(Data excerpts)
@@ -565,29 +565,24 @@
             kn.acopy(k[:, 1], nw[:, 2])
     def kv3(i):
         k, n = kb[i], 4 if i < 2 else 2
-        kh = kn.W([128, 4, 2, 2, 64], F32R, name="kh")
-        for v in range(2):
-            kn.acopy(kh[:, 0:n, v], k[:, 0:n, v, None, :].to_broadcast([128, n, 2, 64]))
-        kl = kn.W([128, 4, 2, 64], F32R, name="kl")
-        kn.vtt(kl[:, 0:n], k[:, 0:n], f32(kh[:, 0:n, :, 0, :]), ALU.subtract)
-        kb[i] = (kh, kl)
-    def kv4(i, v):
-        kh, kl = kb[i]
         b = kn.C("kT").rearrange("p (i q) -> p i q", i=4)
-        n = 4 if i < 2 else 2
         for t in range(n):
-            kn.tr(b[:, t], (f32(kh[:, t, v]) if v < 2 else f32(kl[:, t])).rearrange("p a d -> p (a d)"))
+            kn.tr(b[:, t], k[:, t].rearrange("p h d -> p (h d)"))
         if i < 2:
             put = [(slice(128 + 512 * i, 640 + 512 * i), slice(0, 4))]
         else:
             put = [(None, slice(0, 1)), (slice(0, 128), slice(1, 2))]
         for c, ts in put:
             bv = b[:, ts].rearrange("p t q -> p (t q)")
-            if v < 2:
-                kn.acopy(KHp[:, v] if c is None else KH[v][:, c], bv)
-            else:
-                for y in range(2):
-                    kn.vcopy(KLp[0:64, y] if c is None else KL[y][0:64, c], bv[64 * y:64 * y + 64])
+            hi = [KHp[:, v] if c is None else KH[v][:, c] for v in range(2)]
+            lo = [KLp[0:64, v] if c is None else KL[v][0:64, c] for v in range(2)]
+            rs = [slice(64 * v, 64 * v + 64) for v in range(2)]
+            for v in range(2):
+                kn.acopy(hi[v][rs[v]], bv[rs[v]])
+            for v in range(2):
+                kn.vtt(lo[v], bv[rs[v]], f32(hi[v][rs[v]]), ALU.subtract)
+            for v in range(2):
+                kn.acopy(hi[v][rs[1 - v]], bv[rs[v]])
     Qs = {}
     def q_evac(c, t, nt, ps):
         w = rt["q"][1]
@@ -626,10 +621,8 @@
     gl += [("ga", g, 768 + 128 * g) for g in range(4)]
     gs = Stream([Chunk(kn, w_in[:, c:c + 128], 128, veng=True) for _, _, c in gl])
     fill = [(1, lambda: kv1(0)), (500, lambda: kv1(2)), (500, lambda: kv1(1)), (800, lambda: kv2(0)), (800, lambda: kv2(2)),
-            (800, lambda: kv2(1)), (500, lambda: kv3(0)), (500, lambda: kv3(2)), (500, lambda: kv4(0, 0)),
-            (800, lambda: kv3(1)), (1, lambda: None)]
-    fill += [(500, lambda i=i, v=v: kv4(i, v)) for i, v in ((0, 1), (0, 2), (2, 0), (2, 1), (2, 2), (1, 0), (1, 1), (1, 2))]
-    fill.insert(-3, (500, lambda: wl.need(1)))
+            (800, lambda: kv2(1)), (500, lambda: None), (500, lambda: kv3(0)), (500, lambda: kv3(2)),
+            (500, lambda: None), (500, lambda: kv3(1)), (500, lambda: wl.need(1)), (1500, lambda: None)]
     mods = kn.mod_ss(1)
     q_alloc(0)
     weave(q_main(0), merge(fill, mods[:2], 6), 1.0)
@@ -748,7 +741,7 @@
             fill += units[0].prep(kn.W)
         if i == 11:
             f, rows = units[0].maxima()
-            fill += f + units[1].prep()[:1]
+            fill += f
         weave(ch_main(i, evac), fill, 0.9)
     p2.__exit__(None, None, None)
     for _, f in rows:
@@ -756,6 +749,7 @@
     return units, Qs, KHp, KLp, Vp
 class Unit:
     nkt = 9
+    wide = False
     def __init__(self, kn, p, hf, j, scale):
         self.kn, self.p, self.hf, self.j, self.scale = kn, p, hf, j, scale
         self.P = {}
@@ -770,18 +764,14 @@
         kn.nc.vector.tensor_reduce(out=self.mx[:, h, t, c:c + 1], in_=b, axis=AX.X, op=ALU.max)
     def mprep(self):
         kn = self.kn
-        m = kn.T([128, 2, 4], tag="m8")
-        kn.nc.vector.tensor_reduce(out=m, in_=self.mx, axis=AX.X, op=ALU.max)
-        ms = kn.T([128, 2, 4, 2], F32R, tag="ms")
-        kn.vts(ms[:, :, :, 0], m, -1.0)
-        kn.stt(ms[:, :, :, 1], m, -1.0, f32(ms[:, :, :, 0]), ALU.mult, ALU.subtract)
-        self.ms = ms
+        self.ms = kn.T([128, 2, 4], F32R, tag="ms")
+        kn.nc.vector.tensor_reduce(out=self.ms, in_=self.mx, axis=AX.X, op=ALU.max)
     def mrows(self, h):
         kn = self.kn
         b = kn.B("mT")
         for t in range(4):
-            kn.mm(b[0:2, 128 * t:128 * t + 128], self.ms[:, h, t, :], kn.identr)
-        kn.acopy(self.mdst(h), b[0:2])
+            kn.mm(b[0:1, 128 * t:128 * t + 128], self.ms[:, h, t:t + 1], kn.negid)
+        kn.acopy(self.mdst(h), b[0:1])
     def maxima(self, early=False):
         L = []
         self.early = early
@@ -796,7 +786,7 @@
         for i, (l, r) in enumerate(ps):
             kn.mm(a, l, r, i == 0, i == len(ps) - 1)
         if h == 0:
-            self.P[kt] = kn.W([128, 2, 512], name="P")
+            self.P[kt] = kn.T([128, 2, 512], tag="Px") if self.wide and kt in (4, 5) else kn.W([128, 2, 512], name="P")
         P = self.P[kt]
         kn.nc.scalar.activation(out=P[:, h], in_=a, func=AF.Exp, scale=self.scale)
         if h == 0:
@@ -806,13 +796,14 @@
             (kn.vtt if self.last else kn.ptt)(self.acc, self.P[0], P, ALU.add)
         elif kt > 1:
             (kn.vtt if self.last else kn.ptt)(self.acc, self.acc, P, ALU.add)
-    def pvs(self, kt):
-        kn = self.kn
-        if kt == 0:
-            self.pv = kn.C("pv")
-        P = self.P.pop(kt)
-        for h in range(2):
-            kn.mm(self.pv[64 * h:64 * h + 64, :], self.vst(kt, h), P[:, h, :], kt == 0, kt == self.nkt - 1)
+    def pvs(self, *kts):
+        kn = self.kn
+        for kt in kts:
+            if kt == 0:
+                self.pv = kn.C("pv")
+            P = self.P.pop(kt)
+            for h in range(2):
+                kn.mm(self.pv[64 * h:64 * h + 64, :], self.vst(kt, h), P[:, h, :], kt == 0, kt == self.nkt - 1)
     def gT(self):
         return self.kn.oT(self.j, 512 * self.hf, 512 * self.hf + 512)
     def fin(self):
...
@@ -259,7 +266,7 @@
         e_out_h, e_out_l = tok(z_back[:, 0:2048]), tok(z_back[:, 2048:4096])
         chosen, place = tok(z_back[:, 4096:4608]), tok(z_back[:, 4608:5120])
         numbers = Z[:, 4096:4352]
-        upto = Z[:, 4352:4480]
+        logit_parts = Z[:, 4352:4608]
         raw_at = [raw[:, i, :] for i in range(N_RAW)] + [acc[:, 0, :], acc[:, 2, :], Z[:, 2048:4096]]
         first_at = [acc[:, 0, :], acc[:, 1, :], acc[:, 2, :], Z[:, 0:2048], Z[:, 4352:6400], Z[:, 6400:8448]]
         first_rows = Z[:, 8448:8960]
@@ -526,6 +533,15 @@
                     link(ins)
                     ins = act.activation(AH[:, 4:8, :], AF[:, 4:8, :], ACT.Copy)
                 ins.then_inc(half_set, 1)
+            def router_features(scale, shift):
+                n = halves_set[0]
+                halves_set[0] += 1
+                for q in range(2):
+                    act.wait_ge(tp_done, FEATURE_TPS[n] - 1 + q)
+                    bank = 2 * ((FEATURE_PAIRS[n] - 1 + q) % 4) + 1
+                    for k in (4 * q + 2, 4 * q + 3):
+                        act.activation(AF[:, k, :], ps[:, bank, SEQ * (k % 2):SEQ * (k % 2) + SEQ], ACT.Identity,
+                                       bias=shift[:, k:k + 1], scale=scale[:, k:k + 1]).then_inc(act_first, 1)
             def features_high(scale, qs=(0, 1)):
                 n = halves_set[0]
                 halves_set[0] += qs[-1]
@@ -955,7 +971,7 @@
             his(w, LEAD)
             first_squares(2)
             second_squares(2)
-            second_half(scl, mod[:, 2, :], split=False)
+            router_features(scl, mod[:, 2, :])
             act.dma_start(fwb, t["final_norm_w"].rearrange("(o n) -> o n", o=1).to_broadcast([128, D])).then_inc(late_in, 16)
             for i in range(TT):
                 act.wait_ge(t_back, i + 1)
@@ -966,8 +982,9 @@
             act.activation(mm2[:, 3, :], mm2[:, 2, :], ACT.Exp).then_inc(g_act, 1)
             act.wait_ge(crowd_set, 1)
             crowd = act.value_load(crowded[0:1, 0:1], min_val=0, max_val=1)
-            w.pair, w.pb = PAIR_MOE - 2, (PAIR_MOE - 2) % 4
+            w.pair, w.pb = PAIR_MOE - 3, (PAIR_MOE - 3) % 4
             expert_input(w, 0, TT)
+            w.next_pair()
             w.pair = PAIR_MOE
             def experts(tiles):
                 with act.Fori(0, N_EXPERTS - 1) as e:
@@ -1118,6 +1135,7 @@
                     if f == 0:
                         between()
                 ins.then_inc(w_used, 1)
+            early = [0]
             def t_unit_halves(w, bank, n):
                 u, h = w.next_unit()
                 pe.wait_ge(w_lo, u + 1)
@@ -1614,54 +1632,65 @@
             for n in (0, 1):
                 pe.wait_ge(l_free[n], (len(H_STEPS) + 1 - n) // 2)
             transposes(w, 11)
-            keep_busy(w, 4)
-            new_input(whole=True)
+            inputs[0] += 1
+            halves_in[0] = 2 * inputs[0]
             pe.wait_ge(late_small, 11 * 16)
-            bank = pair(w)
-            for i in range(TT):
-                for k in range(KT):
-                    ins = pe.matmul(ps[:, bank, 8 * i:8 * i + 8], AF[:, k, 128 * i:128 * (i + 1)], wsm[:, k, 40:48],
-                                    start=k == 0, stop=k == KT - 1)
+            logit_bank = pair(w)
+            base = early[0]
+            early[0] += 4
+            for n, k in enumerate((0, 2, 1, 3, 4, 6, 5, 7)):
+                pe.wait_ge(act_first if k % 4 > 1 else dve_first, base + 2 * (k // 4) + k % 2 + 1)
==
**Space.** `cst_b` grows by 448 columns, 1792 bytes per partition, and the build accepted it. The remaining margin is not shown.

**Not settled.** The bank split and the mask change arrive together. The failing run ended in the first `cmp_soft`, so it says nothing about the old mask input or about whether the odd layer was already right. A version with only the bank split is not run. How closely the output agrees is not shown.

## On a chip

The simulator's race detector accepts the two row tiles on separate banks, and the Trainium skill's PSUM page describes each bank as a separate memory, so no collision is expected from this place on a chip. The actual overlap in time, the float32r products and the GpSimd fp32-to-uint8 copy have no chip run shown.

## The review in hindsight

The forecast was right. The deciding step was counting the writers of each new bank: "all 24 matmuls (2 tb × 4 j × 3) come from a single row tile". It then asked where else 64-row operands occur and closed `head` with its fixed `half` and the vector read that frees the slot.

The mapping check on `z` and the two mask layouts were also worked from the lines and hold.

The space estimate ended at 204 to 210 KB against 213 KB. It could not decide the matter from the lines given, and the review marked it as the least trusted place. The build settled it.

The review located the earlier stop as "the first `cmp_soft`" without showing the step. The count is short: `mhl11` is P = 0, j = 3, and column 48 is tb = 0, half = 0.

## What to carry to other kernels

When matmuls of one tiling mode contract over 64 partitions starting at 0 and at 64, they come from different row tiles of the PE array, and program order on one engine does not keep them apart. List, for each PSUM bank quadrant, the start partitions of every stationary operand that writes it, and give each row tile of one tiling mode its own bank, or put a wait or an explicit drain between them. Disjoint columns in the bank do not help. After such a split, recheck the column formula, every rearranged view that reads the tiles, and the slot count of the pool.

■ **REQUIREMENT**
Wherever a line in the data above holds the word "scale", copy that line.

■ **EXERCISE RESULT**
     def __init__(self, kn, p, hf, j, scale):
         self.kn, self.p, self.hf, self.j, self.scale = kn, p, hf, j, scale
         kn.nc.scalar.activation(out=P[:, h], in_=a, func=AF.Exp, scale=self.scale)
+            def router_features(scale, shift):
+                                       bias=shift[:, k:k + 1], scale=scale[:, k:k + 1]).then_inc(act_first, 1)
             def features_high(scale, qs=(0, 1)):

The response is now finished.